TASK TO CARRY OUT: Retype the records below from their first line through the line containing "def setup_inputs(seed: int", and include nothing else.

INFORMATION:
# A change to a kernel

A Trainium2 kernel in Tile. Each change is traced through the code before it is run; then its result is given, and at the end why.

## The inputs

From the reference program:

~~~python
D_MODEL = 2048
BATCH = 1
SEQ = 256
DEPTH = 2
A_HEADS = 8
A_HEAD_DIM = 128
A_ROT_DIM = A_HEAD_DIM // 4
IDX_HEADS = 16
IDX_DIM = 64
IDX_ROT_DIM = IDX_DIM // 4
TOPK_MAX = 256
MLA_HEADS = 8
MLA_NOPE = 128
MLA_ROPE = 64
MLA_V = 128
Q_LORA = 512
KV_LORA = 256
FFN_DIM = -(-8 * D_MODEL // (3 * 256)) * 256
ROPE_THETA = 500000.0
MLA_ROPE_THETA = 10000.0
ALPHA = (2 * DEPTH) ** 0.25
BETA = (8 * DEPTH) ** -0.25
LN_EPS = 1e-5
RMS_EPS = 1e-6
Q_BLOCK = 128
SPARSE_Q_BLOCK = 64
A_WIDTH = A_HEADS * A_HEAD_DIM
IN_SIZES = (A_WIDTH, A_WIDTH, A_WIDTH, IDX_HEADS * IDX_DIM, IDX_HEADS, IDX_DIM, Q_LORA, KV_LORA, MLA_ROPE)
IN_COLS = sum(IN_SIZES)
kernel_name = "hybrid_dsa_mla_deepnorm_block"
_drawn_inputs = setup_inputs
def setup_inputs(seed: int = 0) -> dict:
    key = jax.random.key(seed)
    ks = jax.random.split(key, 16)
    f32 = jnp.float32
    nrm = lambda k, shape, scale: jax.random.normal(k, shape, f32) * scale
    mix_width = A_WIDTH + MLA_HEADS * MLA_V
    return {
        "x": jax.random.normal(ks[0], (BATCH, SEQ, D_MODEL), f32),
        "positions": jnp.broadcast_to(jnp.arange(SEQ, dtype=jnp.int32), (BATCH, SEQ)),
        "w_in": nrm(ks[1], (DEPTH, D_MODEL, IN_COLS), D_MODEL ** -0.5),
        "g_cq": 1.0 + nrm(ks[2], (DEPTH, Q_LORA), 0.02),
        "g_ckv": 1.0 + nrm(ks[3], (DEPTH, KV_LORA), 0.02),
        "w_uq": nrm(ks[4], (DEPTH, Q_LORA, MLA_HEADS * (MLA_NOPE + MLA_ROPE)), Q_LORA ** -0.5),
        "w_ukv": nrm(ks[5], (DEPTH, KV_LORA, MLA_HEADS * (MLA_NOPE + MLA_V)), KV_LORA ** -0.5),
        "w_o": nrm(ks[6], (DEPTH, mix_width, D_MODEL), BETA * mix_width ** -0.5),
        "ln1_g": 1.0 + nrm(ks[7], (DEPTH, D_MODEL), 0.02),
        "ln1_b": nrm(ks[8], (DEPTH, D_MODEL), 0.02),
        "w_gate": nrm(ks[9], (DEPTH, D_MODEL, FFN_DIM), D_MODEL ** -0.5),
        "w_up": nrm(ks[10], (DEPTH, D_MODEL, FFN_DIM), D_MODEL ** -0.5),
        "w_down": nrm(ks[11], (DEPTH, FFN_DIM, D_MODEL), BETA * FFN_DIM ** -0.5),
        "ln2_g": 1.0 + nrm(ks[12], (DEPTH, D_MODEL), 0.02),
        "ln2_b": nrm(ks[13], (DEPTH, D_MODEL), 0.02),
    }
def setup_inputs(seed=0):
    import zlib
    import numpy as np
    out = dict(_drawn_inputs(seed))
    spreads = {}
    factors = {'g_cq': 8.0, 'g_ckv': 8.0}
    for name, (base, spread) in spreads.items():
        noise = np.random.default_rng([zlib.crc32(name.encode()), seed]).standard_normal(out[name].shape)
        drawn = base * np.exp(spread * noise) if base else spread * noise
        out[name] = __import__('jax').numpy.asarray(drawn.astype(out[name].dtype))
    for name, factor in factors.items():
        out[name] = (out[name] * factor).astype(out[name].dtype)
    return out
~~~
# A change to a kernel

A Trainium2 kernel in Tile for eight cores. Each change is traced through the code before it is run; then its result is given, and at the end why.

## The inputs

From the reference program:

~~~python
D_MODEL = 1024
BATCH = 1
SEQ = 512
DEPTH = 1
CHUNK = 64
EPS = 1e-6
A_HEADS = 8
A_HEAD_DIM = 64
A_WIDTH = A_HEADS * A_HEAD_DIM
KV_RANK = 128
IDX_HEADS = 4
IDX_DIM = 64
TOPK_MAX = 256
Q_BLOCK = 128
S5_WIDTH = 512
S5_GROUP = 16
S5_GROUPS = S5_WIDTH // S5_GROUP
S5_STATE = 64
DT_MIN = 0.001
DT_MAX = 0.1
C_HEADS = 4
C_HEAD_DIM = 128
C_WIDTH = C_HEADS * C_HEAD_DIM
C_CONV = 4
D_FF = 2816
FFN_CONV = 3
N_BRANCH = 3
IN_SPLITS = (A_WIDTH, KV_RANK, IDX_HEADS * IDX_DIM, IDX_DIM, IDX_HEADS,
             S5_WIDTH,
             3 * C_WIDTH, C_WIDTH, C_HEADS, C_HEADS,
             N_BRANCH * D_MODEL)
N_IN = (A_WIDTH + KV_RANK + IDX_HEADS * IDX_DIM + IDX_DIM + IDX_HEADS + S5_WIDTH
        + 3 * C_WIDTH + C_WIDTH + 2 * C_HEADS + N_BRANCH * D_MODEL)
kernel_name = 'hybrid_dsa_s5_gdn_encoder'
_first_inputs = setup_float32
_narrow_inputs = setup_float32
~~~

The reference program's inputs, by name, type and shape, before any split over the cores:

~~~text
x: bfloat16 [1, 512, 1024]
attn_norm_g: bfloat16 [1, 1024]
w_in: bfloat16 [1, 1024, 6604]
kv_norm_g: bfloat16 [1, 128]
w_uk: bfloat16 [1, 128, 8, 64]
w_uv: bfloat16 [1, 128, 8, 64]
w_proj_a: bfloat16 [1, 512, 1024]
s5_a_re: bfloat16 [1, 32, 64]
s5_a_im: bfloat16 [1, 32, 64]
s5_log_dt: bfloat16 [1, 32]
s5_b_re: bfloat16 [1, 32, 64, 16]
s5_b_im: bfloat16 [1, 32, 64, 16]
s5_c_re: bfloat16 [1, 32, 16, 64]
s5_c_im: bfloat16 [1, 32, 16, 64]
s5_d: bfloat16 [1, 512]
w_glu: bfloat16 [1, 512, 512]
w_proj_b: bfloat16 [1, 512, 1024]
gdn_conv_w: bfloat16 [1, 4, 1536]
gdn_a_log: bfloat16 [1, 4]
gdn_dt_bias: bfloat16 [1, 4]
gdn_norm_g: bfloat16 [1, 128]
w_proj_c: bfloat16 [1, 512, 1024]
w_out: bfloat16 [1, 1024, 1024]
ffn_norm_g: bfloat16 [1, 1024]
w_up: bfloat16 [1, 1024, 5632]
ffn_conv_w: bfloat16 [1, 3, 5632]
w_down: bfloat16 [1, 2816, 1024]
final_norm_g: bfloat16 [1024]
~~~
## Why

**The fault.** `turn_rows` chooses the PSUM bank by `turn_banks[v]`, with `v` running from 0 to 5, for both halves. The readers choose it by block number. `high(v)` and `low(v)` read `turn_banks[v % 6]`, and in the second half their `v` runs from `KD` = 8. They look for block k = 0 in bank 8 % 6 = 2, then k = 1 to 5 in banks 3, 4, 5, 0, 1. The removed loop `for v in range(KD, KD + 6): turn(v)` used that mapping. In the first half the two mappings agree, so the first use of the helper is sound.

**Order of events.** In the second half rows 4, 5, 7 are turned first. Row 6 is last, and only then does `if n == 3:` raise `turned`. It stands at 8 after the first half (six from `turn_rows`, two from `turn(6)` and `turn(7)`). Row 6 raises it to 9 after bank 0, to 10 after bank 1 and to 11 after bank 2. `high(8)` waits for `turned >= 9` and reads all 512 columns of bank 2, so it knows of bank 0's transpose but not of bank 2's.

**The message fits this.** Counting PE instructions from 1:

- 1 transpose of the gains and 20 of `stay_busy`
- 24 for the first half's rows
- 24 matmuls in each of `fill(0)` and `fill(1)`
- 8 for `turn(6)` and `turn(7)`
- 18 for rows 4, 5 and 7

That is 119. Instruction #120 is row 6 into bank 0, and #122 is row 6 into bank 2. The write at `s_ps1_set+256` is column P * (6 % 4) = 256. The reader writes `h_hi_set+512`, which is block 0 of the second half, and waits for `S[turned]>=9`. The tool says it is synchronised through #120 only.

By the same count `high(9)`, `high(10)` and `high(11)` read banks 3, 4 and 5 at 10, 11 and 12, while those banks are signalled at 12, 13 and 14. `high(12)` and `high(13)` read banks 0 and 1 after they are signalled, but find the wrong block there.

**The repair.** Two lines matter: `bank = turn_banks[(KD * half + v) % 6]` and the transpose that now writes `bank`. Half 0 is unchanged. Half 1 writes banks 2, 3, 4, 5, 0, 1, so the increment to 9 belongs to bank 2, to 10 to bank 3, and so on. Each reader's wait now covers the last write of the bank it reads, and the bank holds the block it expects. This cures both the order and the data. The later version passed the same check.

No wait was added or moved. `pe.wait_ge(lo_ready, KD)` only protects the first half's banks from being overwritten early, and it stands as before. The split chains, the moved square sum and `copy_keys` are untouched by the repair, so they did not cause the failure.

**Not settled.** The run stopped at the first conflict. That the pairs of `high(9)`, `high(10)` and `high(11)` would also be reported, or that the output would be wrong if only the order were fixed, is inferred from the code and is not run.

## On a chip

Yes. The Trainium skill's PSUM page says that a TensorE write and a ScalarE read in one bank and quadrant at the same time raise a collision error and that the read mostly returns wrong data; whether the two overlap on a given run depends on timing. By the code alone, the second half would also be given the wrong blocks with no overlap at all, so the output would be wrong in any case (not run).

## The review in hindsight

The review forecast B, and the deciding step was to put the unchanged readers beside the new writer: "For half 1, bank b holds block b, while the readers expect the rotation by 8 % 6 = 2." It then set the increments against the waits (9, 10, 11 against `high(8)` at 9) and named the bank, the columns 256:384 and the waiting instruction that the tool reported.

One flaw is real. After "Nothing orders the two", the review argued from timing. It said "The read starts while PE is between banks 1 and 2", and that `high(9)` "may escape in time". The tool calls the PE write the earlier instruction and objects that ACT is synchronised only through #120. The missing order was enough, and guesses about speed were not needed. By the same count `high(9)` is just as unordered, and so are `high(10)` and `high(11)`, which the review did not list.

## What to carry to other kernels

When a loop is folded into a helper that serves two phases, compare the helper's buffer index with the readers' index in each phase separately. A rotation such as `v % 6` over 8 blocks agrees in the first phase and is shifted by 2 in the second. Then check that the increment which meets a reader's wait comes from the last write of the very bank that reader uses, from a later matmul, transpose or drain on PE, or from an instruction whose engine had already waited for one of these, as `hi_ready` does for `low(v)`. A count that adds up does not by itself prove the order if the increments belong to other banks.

SOLUTION FOR THIS PROBLEM:
# A change to a kernel

A Trainium2 kernel in Tile. Each change is traced through the code before it is run; then its result is given, and at the end why.

## The inputs

From the reference program:

~~~python
D_MODEL = 2048
BATCH = 1
SEQ = 256
DEPTH = 2
A_HEADS = 8
A_HEAD_DIM = 128
A_ROT_DIM = A_HEAD_DIM // 4
IDX_HEADS = 16
IDX_DIM = 64
IDX_ROT_DIM = IDX_DIM // 4
TOPK_MAX = 256
MLA_HEADS = 8
MLA_NOPE = 128
MLA_ROPE = 64
MLA_V = 128
Q_LORA = 512
KV_LORA = 256
FFN_DIM = -(-8 * D_MODEL // (3 * 256)) * 256
ROPE_THETA = 500000.0
MLA_ROPE_THETA = 10000.0
ALPHA = (2 * DEPTH) ** 0.25
BETA = (8 * DEPTH) ** -0.25
LN_EPS = 1e-5
RMS_EPS = 1e-6
Q_BLOCK = 128
SPARSE_Q_BLOCK = 64
A_WIDTH = A_HEADS * A_HEAD_DIM
IN_SIZES = (A_WIDTH, A_WIDTH, A_WIDTH, IDX_HEADS * IDX_DIM, IDX_HEADS, IDX_DIM, Q_LORA, KV_LORA, MLA_ROPE)
IN_COLS = sum(IN_SIZES)
kernel_name = "hybrid_dsa_mla_deepnorm_block"
_drawn_inputs = setup_inputs
def setup_inputs(seed: int = 0) -> dict:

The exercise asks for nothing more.